EXERCISE PROMPT: In the data below, find every line that has the string "Partial", and copy it.

(Beginning of DATA EXCERPTS)

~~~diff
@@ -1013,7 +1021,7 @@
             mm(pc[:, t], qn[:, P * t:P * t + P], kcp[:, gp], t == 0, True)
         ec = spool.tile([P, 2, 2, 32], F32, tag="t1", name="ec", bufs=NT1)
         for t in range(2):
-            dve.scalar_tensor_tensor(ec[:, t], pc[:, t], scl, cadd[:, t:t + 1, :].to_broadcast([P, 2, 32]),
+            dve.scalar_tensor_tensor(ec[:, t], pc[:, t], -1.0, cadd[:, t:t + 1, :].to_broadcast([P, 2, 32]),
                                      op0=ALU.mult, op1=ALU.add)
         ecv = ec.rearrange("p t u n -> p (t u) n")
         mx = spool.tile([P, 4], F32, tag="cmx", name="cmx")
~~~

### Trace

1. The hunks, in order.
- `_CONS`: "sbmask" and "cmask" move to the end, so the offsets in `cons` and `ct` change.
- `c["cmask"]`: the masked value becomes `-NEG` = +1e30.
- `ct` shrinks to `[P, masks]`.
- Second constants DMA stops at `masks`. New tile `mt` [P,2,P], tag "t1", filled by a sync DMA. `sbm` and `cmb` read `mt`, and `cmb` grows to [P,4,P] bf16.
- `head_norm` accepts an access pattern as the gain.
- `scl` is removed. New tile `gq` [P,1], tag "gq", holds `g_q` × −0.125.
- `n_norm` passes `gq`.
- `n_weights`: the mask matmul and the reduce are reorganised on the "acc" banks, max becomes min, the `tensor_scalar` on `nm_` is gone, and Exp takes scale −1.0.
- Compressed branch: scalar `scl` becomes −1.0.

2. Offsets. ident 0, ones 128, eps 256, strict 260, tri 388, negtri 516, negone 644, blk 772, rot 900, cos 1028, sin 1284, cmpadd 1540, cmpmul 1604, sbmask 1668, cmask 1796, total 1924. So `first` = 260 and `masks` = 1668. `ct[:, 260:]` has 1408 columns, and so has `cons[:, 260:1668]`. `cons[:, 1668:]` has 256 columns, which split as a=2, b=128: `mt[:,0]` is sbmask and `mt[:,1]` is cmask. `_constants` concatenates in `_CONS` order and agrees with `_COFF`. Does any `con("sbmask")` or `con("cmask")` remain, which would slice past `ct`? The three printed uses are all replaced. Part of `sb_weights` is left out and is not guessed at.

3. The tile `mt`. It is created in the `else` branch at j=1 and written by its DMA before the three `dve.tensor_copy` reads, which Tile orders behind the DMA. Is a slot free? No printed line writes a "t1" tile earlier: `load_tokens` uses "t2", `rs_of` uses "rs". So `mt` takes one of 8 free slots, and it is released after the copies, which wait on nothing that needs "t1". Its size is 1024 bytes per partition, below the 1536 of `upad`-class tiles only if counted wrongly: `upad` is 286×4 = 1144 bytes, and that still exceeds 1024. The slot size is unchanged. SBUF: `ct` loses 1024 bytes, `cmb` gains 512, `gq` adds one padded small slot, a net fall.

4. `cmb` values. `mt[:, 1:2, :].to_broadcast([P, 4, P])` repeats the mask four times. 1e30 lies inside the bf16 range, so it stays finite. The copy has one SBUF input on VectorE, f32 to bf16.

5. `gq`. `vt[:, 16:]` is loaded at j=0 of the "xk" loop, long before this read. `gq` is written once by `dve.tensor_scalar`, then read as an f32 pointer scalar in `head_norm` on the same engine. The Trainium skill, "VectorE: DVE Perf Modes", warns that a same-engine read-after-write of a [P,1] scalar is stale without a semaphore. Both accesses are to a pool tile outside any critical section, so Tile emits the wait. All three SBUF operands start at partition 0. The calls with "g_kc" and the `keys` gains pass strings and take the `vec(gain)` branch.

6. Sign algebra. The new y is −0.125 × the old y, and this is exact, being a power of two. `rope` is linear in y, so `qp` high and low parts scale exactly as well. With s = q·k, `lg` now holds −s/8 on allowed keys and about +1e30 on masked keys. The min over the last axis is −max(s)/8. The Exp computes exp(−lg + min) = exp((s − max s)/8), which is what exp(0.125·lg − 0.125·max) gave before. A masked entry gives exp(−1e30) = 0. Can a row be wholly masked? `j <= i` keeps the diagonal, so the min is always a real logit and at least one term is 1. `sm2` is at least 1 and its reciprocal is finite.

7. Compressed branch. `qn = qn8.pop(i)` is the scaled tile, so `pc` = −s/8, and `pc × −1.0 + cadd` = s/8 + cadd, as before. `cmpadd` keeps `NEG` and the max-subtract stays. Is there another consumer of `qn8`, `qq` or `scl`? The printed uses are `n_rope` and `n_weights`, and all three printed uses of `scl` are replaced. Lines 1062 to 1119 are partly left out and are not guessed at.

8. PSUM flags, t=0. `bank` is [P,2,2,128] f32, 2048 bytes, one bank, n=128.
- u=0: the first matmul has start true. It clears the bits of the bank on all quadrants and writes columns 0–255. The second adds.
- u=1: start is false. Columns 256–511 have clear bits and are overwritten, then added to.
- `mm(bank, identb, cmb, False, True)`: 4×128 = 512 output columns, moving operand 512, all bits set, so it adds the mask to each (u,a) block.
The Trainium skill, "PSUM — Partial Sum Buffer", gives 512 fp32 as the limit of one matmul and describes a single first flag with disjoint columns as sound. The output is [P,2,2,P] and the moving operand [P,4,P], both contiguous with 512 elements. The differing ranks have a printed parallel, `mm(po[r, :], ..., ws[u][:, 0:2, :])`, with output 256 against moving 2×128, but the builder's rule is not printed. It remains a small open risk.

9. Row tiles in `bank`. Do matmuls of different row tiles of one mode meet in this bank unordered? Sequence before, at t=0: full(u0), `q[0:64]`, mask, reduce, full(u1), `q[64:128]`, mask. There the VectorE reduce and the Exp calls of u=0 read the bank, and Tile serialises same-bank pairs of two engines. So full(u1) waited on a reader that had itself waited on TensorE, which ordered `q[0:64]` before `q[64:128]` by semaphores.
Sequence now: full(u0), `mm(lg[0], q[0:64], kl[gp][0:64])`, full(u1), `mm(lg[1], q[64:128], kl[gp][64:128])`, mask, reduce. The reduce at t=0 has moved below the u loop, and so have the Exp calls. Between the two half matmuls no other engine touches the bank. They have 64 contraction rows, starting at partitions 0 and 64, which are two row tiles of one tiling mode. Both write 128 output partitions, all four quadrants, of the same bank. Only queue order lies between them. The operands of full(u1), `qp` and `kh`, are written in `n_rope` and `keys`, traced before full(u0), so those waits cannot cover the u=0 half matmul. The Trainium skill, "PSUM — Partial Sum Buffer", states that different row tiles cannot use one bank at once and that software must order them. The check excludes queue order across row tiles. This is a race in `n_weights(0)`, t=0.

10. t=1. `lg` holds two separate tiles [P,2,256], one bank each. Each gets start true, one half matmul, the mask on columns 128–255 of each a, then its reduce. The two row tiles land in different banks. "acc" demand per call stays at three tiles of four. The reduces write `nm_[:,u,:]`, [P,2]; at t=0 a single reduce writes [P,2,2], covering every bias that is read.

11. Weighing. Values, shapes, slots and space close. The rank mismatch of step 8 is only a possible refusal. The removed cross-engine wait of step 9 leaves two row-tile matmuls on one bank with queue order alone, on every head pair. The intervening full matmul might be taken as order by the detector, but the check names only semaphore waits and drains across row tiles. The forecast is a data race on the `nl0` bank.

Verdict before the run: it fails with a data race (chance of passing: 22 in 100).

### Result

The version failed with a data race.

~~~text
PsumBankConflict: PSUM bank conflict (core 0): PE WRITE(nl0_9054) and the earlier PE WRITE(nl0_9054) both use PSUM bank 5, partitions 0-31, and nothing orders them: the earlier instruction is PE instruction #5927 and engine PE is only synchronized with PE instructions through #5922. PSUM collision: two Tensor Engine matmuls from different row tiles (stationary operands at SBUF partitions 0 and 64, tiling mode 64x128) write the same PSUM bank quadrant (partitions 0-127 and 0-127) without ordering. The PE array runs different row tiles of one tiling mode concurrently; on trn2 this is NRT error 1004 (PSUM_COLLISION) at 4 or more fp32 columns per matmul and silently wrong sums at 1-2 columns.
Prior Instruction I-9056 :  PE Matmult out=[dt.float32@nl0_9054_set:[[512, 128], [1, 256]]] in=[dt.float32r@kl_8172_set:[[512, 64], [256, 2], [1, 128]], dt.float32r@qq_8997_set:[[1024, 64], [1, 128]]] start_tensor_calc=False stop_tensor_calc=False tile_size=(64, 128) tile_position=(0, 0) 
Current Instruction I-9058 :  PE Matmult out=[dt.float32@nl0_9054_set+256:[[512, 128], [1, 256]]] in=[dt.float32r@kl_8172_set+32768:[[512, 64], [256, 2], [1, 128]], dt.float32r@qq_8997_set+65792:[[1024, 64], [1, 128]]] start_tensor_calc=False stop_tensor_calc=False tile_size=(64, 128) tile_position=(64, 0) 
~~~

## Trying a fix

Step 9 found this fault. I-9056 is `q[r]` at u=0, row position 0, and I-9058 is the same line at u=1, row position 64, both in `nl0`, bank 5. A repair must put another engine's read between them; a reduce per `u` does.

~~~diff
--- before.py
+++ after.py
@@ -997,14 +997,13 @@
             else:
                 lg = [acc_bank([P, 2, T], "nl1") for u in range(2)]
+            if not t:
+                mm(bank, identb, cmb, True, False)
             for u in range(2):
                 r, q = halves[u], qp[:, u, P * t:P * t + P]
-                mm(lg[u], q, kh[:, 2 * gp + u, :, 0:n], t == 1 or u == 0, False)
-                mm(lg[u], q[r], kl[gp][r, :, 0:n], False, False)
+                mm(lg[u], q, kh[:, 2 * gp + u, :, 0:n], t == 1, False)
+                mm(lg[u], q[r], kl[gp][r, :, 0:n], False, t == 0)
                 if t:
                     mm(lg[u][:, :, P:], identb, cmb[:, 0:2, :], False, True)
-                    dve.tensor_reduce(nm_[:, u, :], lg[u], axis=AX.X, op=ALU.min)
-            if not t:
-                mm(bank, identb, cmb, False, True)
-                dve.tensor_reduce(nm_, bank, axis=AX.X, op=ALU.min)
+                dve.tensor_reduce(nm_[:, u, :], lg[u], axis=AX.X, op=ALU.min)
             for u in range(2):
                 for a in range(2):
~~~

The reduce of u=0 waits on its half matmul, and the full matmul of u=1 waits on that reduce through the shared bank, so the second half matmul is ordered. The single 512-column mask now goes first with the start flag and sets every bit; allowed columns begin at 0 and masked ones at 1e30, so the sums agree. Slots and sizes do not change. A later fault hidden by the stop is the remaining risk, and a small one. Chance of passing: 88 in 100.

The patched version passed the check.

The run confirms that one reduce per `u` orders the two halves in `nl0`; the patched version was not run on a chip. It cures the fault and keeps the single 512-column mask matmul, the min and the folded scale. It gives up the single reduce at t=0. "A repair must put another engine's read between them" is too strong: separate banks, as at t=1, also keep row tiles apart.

(End of DATA EXCERPTS)

TASK RESPONSE:
The Trainium skill, "PSUM — Partial Sum Buffer", gives 512 fp32 as the limit of one matmul and describes a single first flag with disjoint columns as sound. The output is [P,2,2,P] and the moving operand [P,4,P], both contiguous with 512 elements. The differing ranks have a printed parallel, `mm(po[r, :], ..., ws[u][:, 0:2, :])`, with output 256 against moving 2×128, but the builder's rule is not printed. It remains a small open risk.
Sequence now: full(u0), `mm(lg[0], q[0:64], kl[gp][0:64])`, full(u1), `mm(lg[1], q[64:128], kl[gp][64:128])`, mask, reduce. The reduce at t=0 has moved below the u loop, and so have the Exp calls. Between the two half matmuls no other engine touches the bank. They have 64 contraction rows, starting at partitions 0 and 64, which are two row tiles of one tiling mode. Both write 128 output partitions, all four quadrants, of the same bank. Only queue order lies between them. The operands of full(u1), `qp` and `kh`, are written in `n_rope` and `keys`, traced before full(u0), so those waits cannot cover the u=0 half matmul. The Trainium skill, "PSUM — Partial Sum Buffer", states that different row tiles cannot use one bank at once and that software must order them. The check excludes queue order across row tiles. This is a race in `n_weights(0)`, t=0.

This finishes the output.